TASK DIRECTIONS:
The lines below starting at the line containing "and the joint" and ending at the line containing "- Cores 1, 2, 3, 4, 5 and 7 put to core 0." are to be repeated exactly, with both ends kept and nothing else added.

PROVIDED INFORMATION:

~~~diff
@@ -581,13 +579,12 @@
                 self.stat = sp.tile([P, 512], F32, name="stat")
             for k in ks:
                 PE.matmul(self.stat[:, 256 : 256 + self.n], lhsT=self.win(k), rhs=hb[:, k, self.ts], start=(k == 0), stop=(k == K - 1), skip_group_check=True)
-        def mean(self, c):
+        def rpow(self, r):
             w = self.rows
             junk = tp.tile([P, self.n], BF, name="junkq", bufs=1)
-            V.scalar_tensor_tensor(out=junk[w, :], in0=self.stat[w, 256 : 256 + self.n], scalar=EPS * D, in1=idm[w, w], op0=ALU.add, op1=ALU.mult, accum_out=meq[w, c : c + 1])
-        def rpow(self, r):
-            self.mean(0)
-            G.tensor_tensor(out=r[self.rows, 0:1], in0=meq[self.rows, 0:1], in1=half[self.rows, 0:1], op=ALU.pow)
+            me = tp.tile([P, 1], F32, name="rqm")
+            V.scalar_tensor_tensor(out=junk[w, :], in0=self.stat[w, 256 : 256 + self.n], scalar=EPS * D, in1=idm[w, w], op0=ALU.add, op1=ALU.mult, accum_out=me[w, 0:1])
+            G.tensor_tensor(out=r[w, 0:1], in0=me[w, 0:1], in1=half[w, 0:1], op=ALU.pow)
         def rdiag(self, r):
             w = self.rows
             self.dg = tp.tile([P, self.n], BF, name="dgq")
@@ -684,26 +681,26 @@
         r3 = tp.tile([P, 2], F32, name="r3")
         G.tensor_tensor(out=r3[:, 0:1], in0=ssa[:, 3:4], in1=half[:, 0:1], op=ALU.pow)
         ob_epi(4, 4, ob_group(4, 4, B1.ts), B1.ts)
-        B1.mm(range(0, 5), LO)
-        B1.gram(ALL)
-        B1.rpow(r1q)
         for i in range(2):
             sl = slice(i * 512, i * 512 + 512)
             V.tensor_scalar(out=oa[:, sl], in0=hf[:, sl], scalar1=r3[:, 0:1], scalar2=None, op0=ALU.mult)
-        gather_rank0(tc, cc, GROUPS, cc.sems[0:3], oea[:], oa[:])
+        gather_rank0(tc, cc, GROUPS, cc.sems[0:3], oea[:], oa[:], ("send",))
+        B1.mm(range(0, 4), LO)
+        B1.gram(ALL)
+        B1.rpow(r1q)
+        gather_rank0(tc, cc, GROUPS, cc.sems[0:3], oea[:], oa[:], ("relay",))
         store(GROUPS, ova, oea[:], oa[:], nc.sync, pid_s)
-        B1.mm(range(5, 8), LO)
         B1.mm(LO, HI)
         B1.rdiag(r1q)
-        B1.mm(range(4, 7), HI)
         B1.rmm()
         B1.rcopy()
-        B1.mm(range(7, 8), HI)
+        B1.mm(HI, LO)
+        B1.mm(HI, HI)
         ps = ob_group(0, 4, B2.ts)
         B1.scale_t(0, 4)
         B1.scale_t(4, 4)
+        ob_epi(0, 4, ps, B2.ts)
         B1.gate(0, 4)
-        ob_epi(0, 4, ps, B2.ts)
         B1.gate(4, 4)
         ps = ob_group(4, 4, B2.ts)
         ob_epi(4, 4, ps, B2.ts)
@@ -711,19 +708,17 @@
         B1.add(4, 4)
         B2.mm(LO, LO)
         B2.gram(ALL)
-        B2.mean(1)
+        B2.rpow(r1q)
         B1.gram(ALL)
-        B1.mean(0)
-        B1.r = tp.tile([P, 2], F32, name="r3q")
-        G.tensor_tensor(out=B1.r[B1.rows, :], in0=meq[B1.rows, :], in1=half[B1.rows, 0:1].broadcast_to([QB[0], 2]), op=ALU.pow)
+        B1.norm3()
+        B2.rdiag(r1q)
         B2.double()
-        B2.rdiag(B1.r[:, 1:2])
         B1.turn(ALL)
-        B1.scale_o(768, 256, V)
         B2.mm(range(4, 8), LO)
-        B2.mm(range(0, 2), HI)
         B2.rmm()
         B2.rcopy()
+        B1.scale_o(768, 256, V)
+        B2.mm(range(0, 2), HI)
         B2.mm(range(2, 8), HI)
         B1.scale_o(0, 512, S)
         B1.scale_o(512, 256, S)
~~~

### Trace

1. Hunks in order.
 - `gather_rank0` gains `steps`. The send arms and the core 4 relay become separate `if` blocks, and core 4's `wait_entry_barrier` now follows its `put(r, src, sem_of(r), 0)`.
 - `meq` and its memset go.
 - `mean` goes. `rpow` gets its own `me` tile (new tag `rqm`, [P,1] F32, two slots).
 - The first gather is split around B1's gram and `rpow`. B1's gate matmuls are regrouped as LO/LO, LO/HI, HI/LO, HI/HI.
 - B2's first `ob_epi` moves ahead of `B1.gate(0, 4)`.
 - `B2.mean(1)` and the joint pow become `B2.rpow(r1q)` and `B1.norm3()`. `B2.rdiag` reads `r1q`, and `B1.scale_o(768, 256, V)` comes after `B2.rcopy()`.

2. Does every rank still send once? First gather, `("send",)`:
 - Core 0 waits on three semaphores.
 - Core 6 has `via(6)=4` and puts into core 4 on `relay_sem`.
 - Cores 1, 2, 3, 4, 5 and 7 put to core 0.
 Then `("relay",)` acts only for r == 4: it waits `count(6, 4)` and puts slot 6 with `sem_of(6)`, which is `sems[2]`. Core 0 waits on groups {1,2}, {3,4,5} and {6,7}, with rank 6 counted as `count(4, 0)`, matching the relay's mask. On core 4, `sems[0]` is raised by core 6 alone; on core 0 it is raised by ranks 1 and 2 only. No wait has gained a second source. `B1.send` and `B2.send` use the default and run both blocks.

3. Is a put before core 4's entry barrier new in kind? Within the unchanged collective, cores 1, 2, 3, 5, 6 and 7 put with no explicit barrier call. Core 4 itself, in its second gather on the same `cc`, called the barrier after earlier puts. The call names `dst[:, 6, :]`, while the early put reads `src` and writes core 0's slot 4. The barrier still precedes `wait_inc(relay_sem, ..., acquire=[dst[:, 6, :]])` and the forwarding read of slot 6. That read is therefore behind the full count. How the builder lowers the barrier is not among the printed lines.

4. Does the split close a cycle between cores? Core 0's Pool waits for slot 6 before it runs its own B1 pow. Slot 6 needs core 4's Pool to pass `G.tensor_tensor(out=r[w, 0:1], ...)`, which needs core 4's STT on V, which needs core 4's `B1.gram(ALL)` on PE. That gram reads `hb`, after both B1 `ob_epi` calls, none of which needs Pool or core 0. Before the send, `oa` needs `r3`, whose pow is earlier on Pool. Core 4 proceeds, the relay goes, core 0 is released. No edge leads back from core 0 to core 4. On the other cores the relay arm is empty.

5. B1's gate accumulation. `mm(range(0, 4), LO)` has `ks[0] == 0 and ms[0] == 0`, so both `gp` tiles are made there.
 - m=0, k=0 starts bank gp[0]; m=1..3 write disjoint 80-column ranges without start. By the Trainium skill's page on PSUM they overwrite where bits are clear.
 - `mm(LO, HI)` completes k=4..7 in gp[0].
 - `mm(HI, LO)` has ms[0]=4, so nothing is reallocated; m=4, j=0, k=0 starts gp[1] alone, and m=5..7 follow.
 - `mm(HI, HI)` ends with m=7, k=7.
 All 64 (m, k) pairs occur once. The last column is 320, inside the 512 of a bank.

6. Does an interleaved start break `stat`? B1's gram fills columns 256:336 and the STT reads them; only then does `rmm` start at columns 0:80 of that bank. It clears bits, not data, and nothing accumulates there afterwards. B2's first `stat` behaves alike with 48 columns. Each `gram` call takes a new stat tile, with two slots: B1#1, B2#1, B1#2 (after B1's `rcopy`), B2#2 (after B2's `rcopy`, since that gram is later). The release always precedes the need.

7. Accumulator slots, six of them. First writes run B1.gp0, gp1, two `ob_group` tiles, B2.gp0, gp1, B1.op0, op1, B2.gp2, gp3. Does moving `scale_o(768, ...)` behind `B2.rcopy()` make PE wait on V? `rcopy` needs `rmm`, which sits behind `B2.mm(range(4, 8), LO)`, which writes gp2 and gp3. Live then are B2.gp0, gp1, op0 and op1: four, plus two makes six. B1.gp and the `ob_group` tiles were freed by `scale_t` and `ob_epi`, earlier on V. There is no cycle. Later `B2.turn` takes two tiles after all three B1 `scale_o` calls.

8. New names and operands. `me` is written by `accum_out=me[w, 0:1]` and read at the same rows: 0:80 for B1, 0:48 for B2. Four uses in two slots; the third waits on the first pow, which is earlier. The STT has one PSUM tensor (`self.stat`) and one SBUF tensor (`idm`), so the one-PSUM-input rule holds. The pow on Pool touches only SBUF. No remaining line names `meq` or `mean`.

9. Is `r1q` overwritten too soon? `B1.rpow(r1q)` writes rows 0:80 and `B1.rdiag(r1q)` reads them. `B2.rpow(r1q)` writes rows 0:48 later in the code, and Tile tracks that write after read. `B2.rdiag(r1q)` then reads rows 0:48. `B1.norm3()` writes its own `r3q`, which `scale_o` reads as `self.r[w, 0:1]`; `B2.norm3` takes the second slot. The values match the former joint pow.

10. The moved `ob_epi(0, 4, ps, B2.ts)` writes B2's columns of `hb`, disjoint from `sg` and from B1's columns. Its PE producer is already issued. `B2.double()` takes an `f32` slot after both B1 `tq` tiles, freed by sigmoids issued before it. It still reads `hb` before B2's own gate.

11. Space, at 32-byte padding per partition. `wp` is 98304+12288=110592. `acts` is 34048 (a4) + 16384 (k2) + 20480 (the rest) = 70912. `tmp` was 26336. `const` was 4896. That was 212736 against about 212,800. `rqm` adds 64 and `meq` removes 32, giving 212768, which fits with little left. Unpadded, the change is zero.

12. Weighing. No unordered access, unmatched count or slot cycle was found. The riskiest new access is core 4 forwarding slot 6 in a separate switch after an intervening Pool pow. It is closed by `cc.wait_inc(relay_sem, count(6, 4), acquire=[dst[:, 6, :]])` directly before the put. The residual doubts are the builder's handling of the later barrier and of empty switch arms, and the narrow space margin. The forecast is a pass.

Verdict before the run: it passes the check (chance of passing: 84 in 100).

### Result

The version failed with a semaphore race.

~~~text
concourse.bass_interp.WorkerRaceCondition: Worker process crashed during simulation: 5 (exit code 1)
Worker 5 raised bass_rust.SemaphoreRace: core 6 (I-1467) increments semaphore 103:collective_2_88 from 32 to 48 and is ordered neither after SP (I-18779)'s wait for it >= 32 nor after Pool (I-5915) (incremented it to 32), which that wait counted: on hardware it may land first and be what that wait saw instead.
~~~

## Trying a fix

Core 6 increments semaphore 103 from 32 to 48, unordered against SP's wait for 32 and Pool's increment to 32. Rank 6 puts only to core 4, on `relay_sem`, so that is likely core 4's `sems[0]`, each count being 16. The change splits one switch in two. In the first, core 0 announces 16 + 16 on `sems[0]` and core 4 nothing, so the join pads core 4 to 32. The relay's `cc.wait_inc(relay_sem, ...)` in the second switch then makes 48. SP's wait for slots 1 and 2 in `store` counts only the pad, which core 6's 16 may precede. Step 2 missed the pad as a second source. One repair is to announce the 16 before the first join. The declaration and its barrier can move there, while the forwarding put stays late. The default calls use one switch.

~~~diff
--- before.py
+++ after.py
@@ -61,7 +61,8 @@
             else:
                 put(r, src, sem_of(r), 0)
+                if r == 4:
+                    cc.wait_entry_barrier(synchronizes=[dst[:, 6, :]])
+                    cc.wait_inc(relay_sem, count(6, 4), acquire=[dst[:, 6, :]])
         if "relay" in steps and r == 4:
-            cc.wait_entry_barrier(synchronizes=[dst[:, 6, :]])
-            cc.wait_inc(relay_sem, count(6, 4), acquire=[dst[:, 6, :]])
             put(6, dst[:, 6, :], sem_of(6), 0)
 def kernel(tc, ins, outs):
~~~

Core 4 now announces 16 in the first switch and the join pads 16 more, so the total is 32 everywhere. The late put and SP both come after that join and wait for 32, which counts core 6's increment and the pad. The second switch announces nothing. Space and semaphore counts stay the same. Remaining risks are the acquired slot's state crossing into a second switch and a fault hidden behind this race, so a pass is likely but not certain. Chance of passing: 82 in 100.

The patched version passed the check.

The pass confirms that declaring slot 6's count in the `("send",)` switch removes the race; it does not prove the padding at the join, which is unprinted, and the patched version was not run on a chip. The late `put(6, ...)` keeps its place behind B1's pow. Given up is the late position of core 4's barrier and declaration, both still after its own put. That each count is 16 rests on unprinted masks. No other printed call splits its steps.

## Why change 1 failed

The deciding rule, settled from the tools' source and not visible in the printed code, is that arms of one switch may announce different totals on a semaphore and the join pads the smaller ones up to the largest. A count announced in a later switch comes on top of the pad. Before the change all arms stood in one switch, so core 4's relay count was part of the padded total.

EXERCISE SOLUTION:
 - `B2.mean(1)` and the joint pow become `B2.rpow(r1q)` and `B1.norm3()`. `B2.rdiag` reads `r1q`, and `B1.scale_o(768, 256, V)` comes after `B2.rcopy()`.

2. Does every rank still send once? First gather, `("send",)`:
 - Core 0 waits on three semaphores.
 - Core 6 has `via(6)=4` and puts into core 4 on `relay_sem`.
 - Cores 1, 2, 3, 4, 5 and 7 put to core 0.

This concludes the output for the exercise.